What you need to do =
Take the data below and copy exactly the lines starting at the one with "- A new block" and finishing at the one with "are laid out", both included.

Entries taken from a collection
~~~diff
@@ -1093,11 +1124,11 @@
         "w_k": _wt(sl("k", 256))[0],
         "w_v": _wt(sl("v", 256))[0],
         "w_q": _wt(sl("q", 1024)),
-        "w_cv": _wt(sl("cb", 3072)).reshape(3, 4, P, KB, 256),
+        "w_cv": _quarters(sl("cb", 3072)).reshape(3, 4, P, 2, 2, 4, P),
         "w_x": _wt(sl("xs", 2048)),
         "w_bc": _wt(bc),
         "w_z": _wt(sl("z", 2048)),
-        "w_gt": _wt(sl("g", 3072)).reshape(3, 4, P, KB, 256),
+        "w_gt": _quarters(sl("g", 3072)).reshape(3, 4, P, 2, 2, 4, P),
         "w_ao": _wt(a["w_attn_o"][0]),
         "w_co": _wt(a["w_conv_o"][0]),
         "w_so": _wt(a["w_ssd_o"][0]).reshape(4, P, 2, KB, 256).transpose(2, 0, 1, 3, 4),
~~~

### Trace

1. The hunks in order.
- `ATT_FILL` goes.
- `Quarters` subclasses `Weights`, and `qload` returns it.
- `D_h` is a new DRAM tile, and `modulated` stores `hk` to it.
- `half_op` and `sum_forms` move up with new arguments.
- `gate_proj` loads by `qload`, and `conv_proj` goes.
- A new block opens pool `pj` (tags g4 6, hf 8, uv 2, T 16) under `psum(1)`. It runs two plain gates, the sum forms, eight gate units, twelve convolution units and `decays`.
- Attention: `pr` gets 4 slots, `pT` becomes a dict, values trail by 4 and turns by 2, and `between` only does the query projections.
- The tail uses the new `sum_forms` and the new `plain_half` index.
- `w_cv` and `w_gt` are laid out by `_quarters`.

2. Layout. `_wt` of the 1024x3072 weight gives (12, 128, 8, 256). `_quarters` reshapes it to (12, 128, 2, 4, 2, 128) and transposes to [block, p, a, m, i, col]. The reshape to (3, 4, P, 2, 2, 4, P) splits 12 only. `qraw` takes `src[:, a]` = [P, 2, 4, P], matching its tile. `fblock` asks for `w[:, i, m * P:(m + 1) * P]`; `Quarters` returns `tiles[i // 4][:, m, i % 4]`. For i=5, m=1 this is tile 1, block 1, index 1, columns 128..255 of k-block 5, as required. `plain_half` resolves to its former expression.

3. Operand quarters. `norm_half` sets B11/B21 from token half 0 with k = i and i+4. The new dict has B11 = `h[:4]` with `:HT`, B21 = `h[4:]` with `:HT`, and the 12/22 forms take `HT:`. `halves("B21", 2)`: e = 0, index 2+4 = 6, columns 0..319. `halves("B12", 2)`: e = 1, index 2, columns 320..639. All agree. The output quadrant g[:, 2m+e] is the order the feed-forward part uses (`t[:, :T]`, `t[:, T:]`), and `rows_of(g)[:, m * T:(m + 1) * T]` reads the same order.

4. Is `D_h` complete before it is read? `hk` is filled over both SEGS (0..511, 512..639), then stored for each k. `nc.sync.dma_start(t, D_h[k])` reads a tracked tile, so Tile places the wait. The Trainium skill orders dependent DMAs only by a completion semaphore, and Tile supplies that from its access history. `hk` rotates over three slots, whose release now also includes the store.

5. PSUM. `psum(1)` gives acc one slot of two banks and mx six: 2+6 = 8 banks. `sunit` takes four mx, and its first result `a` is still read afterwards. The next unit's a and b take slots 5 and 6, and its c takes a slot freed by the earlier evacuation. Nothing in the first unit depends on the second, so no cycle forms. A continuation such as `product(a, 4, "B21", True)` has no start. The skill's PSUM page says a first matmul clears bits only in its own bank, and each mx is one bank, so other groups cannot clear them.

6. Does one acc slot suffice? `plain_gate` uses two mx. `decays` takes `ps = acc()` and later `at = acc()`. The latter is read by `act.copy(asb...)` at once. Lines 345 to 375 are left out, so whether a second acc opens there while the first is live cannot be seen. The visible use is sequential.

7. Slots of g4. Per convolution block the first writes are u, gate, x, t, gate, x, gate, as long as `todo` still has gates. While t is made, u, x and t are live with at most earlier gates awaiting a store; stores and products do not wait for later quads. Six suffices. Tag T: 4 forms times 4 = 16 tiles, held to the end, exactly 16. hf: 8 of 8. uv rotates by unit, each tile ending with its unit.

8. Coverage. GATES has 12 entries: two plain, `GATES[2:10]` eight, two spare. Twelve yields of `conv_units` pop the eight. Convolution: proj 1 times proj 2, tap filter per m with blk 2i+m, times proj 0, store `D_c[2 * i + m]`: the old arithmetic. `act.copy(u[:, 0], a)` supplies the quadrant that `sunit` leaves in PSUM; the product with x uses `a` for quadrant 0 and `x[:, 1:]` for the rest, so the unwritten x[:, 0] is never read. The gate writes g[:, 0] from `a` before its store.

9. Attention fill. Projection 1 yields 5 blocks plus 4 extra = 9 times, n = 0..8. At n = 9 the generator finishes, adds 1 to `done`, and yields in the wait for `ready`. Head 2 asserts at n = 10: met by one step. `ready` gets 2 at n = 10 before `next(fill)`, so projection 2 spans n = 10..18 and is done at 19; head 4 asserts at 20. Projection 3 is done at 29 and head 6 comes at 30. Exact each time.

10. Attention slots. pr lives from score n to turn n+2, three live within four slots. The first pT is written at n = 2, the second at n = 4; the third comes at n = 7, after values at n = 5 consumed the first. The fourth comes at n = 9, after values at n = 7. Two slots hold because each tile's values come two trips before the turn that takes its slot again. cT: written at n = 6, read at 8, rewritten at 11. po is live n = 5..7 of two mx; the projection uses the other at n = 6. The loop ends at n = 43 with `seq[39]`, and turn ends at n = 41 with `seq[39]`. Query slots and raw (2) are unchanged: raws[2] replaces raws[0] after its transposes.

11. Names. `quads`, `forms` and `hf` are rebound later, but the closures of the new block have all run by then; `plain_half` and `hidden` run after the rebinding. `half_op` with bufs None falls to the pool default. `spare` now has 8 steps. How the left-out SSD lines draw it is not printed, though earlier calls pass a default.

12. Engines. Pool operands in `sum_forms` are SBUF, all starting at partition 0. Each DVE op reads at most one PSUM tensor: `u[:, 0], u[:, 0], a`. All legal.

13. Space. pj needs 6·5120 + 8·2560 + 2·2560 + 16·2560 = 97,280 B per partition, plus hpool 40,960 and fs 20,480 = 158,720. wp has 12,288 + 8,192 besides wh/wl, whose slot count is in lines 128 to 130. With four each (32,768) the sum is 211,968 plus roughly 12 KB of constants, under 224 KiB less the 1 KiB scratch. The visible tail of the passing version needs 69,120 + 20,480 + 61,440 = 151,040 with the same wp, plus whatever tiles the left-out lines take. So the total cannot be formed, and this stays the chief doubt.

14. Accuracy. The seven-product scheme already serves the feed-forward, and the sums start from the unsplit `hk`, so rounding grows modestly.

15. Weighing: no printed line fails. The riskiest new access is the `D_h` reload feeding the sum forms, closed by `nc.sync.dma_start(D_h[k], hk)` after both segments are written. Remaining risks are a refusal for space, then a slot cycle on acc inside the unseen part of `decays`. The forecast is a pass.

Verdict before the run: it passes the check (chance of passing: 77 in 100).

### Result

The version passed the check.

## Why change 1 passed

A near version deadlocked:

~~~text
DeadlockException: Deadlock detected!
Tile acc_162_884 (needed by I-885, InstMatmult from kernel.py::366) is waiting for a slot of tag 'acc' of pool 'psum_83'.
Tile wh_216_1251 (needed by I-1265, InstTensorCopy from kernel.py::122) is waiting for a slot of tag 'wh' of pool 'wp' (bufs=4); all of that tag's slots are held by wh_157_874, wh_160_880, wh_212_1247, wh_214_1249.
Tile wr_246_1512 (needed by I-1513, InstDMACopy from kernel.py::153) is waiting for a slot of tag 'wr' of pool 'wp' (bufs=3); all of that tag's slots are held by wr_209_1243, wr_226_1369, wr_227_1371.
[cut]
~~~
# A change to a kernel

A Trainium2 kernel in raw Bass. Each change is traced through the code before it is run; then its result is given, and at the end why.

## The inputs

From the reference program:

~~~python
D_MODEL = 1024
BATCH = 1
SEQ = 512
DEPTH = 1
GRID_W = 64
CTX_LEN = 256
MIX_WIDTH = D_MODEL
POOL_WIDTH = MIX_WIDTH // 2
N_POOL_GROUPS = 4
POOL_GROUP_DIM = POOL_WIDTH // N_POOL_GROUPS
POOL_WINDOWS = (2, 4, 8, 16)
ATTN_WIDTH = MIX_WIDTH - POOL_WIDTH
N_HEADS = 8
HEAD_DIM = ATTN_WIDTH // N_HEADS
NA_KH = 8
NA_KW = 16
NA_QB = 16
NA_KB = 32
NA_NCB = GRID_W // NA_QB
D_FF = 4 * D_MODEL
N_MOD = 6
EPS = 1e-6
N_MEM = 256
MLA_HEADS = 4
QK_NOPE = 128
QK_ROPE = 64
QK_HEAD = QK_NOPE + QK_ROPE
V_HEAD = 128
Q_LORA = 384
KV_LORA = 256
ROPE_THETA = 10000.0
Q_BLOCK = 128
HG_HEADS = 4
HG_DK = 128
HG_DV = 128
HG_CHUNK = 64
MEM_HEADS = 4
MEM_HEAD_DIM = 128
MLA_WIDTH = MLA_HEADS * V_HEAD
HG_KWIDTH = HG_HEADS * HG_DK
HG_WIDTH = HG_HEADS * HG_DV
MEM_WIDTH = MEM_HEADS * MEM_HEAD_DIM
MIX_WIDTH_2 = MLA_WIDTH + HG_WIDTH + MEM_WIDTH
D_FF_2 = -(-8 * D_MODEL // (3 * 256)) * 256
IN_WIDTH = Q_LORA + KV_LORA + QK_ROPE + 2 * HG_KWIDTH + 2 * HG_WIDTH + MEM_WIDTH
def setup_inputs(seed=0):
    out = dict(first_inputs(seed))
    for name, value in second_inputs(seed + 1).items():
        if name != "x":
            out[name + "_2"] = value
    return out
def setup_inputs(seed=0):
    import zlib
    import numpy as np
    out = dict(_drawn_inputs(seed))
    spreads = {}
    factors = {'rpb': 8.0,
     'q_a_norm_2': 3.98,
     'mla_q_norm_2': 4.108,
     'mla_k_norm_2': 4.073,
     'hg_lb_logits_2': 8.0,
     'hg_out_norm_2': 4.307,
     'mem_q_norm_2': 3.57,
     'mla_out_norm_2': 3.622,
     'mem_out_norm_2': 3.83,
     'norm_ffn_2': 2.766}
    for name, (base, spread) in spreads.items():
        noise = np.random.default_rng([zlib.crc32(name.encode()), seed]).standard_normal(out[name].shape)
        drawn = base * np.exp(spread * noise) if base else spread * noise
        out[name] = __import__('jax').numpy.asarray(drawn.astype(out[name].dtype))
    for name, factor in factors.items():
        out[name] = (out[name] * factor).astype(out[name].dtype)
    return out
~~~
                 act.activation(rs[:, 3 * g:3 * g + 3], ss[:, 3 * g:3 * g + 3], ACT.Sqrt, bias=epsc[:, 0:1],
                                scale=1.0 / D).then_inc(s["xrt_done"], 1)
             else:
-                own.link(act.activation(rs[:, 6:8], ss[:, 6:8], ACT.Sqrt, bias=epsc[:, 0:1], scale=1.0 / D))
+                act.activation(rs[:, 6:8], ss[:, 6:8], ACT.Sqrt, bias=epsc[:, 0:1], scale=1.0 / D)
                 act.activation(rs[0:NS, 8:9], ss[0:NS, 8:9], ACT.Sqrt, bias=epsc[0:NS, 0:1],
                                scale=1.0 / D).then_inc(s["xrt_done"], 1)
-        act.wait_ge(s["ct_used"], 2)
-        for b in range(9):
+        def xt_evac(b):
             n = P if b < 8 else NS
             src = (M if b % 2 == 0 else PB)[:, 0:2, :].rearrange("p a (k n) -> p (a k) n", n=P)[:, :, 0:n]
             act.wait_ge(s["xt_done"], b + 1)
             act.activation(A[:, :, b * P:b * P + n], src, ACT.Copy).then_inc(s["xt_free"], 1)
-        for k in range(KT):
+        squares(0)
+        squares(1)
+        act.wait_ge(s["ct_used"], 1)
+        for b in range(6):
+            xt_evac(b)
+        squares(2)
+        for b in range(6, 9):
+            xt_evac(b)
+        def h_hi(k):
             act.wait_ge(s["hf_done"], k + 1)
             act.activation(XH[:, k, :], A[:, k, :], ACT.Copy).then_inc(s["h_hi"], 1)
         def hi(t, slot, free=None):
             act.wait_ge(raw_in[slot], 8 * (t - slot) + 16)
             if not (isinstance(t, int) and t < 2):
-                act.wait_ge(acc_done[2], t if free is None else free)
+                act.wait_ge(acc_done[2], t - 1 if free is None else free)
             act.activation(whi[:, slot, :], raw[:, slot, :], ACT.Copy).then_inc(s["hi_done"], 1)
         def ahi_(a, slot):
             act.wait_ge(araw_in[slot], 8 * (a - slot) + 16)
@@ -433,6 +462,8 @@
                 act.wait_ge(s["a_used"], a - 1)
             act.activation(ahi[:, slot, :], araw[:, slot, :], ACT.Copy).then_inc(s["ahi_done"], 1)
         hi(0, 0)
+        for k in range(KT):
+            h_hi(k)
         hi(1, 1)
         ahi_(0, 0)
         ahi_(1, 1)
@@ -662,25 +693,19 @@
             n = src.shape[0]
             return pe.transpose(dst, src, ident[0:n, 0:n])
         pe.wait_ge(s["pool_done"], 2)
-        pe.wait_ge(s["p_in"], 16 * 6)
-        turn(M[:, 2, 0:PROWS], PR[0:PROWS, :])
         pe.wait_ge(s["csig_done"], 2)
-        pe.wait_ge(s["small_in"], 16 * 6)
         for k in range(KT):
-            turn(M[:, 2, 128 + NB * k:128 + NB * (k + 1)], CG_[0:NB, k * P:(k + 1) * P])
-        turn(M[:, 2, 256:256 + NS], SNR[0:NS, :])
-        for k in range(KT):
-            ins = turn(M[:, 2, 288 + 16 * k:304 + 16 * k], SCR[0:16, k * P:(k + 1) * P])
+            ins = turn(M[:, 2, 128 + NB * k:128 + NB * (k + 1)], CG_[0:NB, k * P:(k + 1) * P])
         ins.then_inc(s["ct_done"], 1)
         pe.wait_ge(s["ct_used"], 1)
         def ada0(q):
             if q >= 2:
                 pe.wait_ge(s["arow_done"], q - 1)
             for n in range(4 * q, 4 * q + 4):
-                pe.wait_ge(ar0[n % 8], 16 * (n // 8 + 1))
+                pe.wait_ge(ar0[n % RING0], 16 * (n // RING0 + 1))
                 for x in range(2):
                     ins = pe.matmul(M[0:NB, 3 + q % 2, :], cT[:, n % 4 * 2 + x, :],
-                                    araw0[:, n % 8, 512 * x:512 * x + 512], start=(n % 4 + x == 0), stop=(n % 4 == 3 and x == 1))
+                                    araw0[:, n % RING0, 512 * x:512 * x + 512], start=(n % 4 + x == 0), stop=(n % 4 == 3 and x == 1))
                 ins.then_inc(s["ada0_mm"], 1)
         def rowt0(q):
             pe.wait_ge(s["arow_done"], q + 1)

The answer =
- A new block opens pool `pj` (tags g4 6, hf 8, uv 2, T 16) under `psum(1)`. It runs two plain gates, the sum forms, eight gate units, twelve convolution units and `decays`.
- Attention: `pr` gets 4 slots, `pT` becomes a dict, values trail by 4 and turns by 2, and `between` only does the query projections.
- The tail uses the new `sum_forms` and the new `plain_half` index.
- `w_cv` and `w_gt` are laid out by `_quarters`.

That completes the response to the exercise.